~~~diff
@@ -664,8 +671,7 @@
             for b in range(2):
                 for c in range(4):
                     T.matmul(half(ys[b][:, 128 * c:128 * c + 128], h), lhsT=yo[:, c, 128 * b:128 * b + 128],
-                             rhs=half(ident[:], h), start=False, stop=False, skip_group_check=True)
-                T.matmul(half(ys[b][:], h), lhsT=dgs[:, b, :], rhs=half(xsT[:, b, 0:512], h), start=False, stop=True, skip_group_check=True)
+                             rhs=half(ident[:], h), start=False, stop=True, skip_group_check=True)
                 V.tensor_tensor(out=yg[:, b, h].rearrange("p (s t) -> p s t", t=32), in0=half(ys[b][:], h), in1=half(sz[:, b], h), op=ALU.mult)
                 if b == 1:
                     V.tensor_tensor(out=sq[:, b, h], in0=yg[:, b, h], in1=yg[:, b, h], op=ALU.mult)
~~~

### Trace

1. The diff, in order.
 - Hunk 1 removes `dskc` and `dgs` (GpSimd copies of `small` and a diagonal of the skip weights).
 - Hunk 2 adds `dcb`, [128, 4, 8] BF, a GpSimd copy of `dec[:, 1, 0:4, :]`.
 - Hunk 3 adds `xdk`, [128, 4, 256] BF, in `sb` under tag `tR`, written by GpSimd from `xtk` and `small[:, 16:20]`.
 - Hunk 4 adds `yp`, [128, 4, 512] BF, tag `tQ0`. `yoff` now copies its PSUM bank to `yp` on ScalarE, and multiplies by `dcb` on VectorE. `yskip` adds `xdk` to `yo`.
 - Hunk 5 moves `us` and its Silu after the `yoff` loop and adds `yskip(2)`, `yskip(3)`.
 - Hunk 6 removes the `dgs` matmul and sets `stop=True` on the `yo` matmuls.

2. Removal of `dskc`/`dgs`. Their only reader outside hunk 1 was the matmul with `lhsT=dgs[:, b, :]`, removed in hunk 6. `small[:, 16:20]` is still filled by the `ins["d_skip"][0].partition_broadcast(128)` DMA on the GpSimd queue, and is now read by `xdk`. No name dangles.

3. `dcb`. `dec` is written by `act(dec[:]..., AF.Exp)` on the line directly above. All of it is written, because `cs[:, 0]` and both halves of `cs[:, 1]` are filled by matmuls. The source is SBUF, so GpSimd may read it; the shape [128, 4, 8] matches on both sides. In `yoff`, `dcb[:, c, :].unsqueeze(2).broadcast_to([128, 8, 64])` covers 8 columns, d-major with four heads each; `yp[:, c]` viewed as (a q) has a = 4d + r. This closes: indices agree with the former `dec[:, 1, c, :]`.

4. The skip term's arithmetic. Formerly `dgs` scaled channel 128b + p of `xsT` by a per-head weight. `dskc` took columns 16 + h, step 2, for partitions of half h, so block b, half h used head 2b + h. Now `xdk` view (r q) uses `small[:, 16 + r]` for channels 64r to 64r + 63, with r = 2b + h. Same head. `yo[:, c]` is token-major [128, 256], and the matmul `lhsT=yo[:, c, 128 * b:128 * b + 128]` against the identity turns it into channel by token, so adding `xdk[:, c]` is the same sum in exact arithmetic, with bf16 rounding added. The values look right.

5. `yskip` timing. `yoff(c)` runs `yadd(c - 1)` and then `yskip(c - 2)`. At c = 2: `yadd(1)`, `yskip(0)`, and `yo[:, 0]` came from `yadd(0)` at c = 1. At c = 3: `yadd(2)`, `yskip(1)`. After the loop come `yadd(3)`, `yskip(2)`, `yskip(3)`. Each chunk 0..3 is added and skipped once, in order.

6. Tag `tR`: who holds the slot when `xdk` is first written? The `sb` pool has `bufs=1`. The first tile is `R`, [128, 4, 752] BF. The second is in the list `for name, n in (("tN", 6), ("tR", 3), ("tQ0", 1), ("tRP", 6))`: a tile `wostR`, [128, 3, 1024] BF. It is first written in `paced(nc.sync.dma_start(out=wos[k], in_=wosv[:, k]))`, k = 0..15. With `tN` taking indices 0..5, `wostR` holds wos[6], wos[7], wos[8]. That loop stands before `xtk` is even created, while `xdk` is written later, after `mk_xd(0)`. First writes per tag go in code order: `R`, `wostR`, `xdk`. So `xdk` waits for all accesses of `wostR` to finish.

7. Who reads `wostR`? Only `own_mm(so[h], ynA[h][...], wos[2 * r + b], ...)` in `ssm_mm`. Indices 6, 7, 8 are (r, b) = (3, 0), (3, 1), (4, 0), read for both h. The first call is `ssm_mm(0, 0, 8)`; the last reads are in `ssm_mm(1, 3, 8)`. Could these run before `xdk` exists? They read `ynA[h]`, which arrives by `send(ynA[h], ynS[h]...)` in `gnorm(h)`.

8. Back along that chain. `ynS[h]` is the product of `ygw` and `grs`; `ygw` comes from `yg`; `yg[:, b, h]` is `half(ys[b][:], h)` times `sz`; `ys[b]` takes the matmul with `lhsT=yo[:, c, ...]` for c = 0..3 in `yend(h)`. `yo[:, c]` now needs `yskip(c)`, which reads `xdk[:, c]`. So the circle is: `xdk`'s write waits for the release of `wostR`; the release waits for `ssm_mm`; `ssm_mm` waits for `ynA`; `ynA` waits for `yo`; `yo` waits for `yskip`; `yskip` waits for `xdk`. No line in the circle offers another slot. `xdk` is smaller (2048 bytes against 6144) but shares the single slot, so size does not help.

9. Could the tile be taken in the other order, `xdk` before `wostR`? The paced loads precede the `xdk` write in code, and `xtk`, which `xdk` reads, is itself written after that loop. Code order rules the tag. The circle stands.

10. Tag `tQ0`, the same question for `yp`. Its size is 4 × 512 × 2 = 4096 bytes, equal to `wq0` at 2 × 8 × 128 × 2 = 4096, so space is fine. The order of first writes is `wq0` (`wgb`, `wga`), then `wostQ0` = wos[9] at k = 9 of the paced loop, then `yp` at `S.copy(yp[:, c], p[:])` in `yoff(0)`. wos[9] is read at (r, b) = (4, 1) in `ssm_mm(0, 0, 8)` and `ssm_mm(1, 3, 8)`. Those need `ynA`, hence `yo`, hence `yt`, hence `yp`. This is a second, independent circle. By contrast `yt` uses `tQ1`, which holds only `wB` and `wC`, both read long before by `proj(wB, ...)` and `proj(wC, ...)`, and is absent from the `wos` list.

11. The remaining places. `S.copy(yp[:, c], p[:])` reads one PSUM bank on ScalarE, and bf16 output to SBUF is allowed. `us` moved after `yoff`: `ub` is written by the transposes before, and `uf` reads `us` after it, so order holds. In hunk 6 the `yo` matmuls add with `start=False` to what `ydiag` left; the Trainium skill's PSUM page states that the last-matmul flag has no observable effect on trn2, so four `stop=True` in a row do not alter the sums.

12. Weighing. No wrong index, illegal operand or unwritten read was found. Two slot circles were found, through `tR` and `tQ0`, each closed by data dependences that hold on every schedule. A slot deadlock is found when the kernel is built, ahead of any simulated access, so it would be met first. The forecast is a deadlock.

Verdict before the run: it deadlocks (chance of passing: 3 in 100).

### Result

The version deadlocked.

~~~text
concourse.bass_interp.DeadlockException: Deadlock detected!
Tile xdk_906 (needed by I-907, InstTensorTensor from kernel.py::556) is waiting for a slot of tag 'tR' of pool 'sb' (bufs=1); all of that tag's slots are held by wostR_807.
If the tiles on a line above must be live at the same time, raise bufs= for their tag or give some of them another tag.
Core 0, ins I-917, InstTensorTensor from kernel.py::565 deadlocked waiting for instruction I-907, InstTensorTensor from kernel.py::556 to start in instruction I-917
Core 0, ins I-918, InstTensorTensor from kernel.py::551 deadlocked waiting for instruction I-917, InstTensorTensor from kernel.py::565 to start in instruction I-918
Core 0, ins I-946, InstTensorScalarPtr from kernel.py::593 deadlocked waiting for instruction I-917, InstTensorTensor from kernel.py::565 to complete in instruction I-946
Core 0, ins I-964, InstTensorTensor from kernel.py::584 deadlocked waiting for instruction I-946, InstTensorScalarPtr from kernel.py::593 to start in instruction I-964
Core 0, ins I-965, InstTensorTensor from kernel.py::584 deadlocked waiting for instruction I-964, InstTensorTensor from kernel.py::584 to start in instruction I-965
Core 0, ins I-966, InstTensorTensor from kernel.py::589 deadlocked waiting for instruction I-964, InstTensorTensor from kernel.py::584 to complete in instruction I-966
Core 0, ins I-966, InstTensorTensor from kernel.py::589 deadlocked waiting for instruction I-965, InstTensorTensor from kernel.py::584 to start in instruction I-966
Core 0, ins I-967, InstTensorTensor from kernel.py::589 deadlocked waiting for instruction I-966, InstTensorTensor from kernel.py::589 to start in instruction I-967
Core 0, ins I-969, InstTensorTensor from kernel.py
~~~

WORK REQUEST: Where the listing above has a line with "Core 0, ins I-946, InstTensorScalarPtr", start there, and output every line exactly through the line with "Core 0, ins I-965, InstTensorTensor", which is also included.

TASK SOLUTION:
Core 0, ins I-946, InstTensorScalarPtr from kernel.py::593 deadlocked waiting for instruction I-917, InstTensorTensor from kernel.py::565 to complete in instruction I-946
Core 0, ins I-964, InstTensorTensor from kernel.py::584 deadlocked waiting for instruction I-946, InstTensorScalarPtr from kernel.py::593 to start in instruction I-964
Core 0, ins I-965, InstTensorTensor from kernel.py::584 deadlocked waiting for instruction I-964, InstTensorTensor from kernel.py::584 to start in instruction I-965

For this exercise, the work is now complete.